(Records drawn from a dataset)
========================
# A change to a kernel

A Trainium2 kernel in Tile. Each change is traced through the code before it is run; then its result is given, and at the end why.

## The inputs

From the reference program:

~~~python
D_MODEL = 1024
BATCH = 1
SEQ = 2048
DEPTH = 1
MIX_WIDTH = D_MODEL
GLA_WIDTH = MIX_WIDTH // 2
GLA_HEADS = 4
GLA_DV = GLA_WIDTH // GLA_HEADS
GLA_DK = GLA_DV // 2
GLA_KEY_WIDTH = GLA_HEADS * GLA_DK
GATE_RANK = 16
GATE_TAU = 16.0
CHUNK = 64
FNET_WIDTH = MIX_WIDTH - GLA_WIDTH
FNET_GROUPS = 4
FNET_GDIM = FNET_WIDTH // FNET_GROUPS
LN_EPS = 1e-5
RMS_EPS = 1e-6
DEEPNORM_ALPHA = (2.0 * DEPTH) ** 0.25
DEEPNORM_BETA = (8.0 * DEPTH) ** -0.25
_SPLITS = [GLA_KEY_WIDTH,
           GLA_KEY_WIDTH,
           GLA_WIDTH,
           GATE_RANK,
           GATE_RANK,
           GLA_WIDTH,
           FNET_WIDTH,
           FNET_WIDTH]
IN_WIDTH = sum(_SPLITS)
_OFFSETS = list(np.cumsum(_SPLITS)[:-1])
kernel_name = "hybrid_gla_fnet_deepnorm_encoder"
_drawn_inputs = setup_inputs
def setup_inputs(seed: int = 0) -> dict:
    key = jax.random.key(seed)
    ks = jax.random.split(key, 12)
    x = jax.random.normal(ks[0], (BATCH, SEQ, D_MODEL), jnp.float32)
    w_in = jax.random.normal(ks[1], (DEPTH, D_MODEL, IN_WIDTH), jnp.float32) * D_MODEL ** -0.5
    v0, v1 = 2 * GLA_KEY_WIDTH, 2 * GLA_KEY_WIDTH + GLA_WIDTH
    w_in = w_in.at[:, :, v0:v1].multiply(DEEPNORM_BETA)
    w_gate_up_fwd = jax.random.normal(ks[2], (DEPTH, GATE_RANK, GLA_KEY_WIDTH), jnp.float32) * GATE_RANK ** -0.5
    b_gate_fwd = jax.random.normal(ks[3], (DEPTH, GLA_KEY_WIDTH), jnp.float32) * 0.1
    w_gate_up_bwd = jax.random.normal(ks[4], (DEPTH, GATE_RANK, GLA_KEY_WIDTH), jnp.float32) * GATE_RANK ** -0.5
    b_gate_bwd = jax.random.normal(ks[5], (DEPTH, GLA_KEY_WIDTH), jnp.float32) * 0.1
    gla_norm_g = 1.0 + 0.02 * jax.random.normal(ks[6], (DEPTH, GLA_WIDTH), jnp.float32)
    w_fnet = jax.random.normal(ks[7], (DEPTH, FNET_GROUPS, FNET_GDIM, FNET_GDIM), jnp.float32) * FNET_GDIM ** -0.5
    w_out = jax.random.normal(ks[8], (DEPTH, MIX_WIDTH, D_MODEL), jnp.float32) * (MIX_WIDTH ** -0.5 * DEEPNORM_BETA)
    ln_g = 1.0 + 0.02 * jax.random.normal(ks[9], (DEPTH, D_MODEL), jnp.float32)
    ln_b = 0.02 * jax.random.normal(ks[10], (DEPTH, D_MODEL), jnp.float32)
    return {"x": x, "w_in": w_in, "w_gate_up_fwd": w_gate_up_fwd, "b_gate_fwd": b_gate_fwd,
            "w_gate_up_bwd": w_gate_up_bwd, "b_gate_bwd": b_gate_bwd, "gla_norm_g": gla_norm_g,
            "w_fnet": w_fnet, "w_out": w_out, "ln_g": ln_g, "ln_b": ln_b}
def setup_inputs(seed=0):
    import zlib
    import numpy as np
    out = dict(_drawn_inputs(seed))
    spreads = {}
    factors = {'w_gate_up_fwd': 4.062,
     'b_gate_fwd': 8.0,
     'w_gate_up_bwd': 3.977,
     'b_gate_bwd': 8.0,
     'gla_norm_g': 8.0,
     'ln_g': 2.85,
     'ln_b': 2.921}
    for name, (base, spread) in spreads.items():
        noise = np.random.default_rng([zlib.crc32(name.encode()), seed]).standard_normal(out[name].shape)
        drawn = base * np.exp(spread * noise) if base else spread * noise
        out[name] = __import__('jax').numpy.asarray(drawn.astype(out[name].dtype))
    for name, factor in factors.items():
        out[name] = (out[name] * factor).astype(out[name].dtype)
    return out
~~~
========================
The records above should be restated exactly, line for line.

TASK ANSWER:
# A change to a kernel

A Trainium2 kernel in Tile. Each change is traced through the code before it is run; then its result is given, and at the end why.

## The inputs

From the reference program:

~~~python
D_MODEL = 1024
BATCH = 1
SEQ = 2048
DEPTH = 1
MIX_WIDTH = D_MODEL
GLA_WIDTH = MIX_WIDTH // 2
GLA_HEADS = 4
GLA_DV = GLA_WIDTH // GLA_HEADS
GLA_DK = GLA_DV // 2
GLA_KEY_WIDTH = GLA_HEADS * GLA_DK
GATE_RANK = 16
GATE_TAU = 16.0
CHUNK = 64
FNET_WIDTH = MIX_WIDTH - GLA_WIDTH
FNET_GROUPS = 4
FNET_GDIM = FNET_WIDTH // FNET_GROUPS
LN_EPS = 1e-5
RMS_EPS = 1e-6
DEEPNORM_ALPHA = (2.0 * DEPTH) ** 0.25
DEEPNORM_BETA = (8.0 * DEPTH) ** -0.25
_SPLITS = [GLA_KEY_WIDTH,
           GLA_KEY_WIDTH,
           GLA_WIDTH,
           GATE_RANK,
           GATE_RANK,
           GLA_WIDTH,
           FNET_WIDTH,
           FNET_WIDTH]
IN_WIDTH = sum(_SPLITS)
_OFFSETS = list(np.cumsum(_SPLITS)[:-1])
kernel_name = "hybrid_gla_fnet_deepnorm_encoder"
_drawn_inputs = setup_inputs
def setup_inputs(seed: int = 0) -> dict:
    key = jax.random.key(seed)
    ks = jax.random.split(key, 12)
    x = jax.random.normal(ks[0], (BATCH, SEQ, D_MODEL), jnp.float32)
    w_in = jax.random.normal(ks[1], (DEPTH, D_MODEL, IN_WIDTH), jnp.float32) * D_MODEL ** -0.5
    v0, v1 = 2 * GLA_KEY_WIDTH, 2 * GLA_KEY_WIDTH + GLA_WIDTH
    w_in = w_in.at[:, :, v0:v1].multiply(DEEPNORM_BETA)
    w_gate_up_fwd = jax.random.normal(ks[2], (DEPTH, GATE_RANK, GLA_KEY_WIDTH), jnp.float32) * GATE_RANK ** -0.5
    b_gate_fwd = jax.random.normal(ks[3], (DEPTH, GLA_KEY_WIDTH), jnp.float32) * 0.1
    w_gate_up_bwd = jax.random.normal(ks[4], (DEPTH, GATE_RANK, GLA_KEY_WIDTH), jnp.float32) * GATE_RANK ** -0.5
    b_gate_bwd = jax.random.normal(ks[5], (DEPTH, GLA_KEY_WIDTH), jnp.float32) * 0.1
    gla_norm_g = 1.0 + 0.02 * jax.random.normal(ks[6], (DEPTH, GLA_WIDTH), jnp.float32)
    w_fnet = jax.random.normal(ks[7], (DEPTH, FNET_GROUPS, FNET_GDIM, FNET_GDIM), jnp.float32) * FNET_GDIM ** -0.5
    w_out = jax.random.normal(ks[8], (DEPTH, MIX_WIDTH, D_MODEL), jnp.float32) * (MIX_WIDTH ** -0.5 * DEEPNORM_BETA)
    ln_g = 1.0 + 0.02 * jax.random.normal(ks[9], (DEPTH, D_MODEL), jnp.float32)
    ln_b = 0.02 * jax.random.normal(ks[10], (DEPTH, D_MODEL), jnp.float32)
    return {"x": x, "w_in": w_in, "w_gate_up_fwd": w_gate_up_fwd, "b_gate_fwd": b_gate_fwd,
            "w_gate_up_bwd": w_gate_up_bwd, "b_gate_bwd": b_gate_bwd, "gla_norm_g": gla_norm_g,
            "w_fnet": w_fnet, "w_out": w_out, "ln_g": ln_g, "ln_b": ln_b}
def setup_inputs(seed=0):
    import zlib
    import numpy as np
    out = dict(_drawn_inputs(seed))
    spreads = {}
    factors = {'w_gate_up_fwd': 4.062,
     'b_gate_fwd': 8.0,
     'w_gate_up_bwd': 3.977,
     'b_gate_bwd': 8.0,
     'gla_norm_g': 8.0,
     'ln_g': 2.85,
     'ln_b': 2.921}
    for name, (base, spread) in spreads.items():
        noise = np.random.default_rng([zlib.crc32(name.encode()), seed]).standard_normal(out[name].shape)
        drawn = base * np.exp(spread * noise) if base else spread * noise
        out[name] = __import__('jax').numpy.asarray(drawn.astype(out[name].dtype))
    for name, factor in factors.items():
        out[name] = (out[name] * factor).astype(out[name].dtype)
    return out
~~~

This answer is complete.